═════ RECORDS TO PROCESS ═════

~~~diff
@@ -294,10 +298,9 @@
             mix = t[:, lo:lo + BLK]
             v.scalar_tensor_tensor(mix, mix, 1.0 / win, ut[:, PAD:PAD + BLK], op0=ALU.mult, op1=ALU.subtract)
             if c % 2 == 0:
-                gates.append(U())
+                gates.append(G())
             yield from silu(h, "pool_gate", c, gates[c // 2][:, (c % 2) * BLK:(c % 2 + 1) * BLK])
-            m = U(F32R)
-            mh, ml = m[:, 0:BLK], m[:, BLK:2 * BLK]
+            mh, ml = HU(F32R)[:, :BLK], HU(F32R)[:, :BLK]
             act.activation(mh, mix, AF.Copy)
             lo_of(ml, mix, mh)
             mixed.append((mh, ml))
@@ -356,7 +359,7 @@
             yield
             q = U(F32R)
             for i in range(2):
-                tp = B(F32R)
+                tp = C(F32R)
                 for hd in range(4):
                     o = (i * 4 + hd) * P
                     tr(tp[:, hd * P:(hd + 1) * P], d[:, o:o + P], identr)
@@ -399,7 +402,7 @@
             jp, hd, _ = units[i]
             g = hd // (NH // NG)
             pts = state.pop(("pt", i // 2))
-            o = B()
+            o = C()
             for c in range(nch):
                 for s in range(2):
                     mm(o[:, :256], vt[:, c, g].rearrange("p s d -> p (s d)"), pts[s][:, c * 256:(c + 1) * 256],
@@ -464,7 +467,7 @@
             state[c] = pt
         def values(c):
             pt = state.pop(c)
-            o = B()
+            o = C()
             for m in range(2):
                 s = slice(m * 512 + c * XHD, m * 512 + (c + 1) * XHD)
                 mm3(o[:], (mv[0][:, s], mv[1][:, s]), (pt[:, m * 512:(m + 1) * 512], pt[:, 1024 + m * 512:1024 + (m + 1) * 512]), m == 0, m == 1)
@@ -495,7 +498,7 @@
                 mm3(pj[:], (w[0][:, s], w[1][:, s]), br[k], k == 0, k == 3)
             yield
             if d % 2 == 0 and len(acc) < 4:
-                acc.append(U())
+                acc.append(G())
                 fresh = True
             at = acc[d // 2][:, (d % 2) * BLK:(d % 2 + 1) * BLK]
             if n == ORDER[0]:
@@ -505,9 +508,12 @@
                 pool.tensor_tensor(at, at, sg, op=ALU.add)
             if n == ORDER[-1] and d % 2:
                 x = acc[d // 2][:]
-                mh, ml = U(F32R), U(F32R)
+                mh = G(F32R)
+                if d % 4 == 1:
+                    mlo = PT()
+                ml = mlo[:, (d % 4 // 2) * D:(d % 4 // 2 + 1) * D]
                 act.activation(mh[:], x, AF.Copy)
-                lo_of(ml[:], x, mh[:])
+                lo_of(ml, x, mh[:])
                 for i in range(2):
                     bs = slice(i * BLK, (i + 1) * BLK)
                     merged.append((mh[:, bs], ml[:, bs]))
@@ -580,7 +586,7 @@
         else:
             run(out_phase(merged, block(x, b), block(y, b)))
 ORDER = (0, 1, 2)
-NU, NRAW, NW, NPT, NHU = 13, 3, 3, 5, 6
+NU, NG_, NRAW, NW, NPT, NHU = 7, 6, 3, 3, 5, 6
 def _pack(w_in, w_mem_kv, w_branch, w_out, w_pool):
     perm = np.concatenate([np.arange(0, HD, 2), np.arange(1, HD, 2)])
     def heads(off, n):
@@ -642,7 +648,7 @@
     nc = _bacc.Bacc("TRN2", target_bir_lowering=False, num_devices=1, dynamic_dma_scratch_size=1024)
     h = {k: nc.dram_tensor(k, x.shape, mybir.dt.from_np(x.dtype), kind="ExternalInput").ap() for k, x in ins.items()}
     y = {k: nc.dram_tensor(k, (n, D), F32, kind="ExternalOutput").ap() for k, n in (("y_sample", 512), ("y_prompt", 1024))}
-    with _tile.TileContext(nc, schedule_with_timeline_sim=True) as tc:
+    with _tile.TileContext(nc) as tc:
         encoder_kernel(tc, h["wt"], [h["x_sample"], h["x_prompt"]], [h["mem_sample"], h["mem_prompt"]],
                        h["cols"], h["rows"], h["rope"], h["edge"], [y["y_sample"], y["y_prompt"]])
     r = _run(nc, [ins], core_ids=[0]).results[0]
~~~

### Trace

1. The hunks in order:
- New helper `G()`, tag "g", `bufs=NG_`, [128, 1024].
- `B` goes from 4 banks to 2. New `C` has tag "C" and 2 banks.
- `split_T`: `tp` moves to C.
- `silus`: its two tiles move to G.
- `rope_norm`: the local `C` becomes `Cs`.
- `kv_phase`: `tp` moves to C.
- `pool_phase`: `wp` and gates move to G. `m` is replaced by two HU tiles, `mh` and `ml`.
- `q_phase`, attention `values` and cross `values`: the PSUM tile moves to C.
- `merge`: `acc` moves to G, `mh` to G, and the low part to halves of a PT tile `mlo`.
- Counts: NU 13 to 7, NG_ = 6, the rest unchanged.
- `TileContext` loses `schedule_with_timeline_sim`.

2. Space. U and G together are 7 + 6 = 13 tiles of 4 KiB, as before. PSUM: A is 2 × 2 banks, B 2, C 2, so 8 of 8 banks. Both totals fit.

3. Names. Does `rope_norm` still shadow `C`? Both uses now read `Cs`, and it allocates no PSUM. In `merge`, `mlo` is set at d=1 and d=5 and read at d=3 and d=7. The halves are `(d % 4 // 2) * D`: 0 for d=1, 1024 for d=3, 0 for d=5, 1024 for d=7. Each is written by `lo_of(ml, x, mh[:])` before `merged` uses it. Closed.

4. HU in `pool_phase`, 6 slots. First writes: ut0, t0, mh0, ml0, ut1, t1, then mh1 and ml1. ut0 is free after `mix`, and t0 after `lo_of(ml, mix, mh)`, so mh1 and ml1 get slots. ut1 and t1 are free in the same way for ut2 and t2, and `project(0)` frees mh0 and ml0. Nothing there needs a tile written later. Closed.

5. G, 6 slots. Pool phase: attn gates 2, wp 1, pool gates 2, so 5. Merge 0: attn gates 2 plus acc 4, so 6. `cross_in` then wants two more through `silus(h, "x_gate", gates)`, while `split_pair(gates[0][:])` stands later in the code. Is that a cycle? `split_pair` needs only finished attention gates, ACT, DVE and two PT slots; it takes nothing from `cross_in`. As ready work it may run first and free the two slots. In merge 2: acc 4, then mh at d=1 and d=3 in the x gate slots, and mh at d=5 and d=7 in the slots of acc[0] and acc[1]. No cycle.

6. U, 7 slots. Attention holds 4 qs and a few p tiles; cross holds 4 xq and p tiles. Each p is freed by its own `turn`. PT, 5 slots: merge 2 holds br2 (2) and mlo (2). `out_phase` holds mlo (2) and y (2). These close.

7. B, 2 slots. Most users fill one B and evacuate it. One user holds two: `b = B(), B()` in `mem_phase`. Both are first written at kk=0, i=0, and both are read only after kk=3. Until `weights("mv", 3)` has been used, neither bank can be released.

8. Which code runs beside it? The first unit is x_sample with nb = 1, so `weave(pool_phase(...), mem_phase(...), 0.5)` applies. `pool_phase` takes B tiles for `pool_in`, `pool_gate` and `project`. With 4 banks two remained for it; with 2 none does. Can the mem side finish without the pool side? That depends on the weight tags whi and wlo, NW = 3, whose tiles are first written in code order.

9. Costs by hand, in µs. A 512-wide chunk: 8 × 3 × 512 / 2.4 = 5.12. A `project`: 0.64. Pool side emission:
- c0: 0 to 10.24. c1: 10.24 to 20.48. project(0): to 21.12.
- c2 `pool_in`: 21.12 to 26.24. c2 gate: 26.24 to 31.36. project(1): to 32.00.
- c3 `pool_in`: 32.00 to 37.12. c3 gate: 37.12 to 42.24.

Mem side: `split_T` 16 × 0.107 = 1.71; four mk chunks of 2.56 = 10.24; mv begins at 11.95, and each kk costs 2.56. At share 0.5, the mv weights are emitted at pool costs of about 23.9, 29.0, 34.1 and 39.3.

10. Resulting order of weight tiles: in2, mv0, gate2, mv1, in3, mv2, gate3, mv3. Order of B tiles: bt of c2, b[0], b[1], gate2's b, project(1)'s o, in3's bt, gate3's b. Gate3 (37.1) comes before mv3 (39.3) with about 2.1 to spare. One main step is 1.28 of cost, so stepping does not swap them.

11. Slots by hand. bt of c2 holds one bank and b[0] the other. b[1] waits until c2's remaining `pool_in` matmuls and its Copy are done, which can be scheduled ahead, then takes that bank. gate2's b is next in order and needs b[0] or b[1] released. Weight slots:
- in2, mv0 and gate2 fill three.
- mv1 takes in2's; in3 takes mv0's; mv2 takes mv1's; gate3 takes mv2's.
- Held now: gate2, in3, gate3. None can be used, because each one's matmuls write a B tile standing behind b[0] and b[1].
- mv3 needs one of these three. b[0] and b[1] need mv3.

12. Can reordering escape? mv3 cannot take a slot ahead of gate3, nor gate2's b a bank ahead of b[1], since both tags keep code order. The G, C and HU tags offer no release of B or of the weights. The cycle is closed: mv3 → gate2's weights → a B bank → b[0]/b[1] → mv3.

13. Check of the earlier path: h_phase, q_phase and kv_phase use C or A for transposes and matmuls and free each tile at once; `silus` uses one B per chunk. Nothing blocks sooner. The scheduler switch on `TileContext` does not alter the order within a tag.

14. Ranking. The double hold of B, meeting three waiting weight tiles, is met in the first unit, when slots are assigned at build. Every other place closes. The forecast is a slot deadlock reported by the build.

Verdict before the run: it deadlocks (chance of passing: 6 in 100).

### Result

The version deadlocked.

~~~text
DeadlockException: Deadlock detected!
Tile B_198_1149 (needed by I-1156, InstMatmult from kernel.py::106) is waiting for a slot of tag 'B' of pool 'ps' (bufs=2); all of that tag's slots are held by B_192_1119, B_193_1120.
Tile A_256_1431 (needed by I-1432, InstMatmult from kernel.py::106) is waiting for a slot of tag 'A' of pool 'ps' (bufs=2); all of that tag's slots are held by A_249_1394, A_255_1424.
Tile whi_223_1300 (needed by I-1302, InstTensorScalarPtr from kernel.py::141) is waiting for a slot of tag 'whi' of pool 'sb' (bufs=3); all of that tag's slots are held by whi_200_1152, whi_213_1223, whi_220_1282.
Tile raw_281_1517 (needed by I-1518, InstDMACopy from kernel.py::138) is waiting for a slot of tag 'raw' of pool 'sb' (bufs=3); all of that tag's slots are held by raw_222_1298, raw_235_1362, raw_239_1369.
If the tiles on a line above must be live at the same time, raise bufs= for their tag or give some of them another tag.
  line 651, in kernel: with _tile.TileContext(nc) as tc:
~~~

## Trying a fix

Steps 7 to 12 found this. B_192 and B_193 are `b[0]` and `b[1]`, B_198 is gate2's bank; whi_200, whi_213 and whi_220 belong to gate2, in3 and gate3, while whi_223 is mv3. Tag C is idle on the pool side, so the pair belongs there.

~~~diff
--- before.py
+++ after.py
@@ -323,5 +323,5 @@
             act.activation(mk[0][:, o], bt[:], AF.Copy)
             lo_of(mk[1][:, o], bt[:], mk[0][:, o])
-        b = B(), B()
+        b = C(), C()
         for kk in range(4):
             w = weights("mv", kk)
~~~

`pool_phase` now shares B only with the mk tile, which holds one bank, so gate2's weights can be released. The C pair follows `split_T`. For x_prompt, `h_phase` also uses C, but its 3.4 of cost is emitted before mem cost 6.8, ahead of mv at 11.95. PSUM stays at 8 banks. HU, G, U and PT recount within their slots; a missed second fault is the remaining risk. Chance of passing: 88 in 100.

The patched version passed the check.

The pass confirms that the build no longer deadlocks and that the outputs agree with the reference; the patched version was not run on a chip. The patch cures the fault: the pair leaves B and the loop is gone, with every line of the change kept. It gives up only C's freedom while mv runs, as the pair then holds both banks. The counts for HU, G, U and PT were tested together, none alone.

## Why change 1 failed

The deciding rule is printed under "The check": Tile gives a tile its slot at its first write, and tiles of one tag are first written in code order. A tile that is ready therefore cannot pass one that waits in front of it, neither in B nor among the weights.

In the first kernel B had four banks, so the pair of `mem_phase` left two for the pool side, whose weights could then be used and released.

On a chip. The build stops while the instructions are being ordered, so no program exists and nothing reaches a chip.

═════

Copy out, exactly and alone, the lines of the entries above between the ones holding "tile moves to C." and "2. Space. U", inclusive.

- `q_phase`, attention `values` and cross `values`: the PSUM tile moves to C.
- `merge`: `acc` moves to G, `mh` to G, and the low part to halves of a PT tile `mlo`.
- Counts: NU 13 to 7, NG_ = 6, the rest unchanged.
- `TileContext` loses `schedule_with_timeline_sim`.

2. Space. U and G together are 7 + 6 = 13 tiles of 4 KiB, as before. PSUM: A is 2 × 2 banks, B 2, C 2, so 8 of 8 banks. Both totals fit.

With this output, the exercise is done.